Records for this task:
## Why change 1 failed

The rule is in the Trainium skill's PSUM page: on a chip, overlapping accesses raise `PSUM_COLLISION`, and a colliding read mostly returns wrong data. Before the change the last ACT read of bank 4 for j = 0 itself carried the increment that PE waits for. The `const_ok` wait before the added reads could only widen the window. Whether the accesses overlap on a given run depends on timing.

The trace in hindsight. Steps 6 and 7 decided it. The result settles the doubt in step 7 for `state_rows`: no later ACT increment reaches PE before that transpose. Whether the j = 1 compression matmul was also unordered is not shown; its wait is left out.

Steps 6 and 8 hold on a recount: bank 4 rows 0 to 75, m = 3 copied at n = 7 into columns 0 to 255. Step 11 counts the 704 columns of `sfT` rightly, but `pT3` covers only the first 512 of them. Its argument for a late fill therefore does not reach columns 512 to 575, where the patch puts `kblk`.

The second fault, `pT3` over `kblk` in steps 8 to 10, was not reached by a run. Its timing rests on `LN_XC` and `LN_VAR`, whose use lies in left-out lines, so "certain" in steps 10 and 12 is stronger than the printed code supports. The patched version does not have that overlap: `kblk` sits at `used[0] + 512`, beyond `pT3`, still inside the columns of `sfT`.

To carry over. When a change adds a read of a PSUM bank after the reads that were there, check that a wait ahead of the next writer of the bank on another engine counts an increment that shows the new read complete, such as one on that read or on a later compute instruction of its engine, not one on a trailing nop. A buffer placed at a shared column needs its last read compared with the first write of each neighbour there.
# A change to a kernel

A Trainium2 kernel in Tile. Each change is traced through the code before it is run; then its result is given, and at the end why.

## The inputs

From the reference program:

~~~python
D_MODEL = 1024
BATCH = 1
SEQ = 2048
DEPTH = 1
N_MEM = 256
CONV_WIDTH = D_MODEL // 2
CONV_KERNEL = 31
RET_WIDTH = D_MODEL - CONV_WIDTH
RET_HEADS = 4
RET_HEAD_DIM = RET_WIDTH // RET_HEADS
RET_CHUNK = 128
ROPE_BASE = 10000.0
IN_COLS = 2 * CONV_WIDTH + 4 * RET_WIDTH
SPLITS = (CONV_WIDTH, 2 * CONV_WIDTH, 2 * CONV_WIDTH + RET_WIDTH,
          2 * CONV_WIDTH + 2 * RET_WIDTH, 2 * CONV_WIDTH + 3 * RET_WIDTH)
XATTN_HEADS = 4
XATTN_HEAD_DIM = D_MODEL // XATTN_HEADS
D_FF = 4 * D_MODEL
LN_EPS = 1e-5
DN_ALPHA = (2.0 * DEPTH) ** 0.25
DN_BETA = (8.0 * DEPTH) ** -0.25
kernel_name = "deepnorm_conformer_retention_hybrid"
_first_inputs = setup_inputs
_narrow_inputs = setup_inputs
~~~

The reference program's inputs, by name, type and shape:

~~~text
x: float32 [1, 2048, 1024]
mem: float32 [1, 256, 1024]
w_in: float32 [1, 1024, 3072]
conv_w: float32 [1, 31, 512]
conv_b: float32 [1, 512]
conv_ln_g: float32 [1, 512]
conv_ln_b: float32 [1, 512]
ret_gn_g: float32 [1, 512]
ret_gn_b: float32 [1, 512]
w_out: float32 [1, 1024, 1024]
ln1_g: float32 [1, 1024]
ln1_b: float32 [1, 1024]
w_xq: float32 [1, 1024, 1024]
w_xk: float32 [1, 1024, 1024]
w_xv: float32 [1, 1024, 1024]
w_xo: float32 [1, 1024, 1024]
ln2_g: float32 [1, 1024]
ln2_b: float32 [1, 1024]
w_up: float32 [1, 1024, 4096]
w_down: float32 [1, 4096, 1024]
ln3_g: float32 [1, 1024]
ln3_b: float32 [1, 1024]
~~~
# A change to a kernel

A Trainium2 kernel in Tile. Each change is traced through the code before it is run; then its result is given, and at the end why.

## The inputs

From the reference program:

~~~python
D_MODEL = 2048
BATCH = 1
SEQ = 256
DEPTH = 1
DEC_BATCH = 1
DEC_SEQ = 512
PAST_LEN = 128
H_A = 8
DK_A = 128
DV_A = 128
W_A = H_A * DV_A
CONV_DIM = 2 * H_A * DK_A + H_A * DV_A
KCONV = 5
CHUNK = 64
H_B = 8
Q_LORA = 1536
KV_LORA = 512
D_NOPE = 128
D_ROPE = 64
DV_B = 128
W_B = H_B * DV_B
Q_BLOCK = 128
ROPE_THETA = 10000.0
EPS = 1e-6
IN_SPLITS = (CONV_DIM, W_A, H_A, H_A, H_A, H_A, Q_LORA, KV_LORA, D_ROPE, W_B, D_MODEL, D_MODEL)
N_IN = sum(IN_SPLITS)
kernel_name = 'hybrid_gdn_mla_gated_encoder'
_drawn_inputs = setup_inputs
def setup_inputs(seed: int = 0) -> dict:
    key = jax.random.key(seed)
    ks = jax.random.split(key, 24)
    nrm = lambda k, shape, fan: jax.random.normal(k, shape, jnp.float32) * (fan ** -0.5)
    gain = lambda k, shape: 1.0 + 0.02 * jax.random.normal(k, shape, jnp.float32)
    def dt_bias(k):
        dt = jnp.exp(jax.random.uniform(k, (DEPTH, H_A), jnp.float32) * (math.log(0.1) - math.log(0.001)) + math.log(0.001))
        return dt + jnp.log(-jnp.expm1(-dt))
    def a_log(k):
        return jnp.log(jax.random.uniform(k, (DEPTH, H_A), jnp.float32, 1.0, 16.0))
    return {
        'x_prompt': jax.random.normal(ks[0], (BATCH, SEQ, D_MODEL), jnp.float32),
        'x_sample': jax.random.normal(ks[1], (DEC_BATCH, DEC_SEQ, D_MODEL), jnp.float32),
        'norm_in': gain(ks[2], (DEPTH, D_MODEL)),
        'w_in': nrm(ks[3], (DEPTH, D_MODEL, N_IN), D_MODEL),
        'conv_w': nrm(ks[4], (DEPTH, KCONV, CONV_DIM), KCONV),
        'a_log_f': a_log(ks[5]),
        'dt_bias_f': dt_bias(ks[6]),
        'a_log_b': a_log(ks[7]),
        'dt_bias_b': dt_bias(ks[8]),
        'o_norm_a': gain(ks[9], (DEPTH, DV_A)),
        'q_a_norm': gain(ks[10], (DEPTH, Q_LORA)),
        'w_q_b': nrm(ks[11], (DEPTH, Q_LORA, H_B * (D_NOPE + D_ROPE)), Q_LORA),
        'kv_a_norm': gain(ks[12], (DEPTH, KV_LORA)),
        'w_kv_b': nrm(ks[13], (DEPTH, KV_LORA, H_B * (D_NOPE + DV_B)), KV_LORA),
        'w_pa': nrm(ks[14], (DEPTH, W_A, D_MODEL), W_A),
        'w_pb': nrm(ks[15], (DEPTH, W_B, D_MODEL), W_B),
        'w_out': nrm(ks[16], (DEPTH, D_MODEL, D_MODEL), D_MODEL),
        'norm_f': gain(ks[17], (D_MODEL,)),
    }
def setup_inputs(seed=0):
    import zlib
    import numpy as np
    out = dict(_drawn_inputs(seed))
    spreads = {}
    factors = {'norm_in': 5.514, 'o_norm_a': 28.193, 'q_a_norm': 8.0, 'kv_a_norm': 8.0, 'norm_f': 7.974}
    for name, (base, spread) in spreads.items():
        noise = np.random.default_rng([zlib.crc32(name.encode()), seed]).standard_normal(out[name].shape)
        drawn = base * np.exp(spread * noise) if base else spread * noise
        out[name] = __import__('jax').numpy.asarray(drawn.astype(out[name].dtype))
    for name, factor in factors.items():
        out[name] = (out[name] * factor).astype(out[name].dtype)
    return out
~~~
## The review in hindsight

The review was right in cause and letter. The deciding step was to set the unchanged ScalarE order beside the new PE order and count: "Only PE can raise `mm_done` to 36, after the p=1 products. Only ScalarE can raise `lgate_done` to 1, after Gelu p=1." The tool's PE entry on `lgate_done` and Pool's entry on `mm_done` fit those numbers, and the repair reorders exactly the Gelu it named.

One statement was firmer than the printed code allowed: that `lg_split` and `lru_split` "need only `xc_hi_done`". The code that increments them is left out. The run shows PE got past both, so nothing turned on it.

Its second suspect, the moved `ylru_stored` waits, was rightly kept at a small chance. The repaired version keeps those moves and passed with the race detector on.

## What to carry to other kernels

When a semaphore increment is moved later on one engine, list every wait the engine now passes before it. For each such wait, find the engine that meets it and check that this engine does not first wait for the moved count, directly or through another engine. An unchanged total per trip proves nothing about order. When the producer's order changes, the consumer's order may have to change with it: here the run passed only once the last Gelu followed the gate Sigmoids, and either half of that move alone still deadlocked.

Exercise directions: Return the lines exactly as they stand, please. Start at the top of the material and finish with the line where "10, was not" appears.

Task solution:
## Why change 1 failed

The rule is in the Trainium skill's PSUM page: on a chip, overlapping accesses raise `PSUM_COLLISION`, and a colliding read mostly returns wrong data. Before the change the last ACT read of bank 4 for j = 0 itself carried the increment that PE waits for. The `const_ok` wait before the added reads could only widen the window. Whether the accesses overlap on a given run depends on timing.

The trace in hindsight. Steps 6 and 7 decided it. The result settles the doubt in step 7 for `state_rows`: no later ACT increment reaches PE before that transpose. Whether the j = 1 compression matmul was also unordered is not shown; its wait is left out.

Steps 6 and 8 hold on a recount: bank 4 rows 0 to 75, m = 3 copied at n = 7 into columns 0 to 255. Step 11 counts the 704 columns of `sfT` rightly, but `pT3` covers only the first 512 of them. Its argument for a late fill therefore does not reach columns 512 to 575, where the patch puts `kblk`.

The second fault, `pT3` over `kblk` in steps 8 to 10, was not reached by a run. Its timing rests on `LN_XC` and `LN_VAR`, whose use lies in left-out lines, so "certain" in steps 10 and 12 is stronger than the printed code supports. The patched version does not have that overlap: `kblk` sits at `used[0] + 512`, beyond `pT3`, still inside the columns of `sfT`.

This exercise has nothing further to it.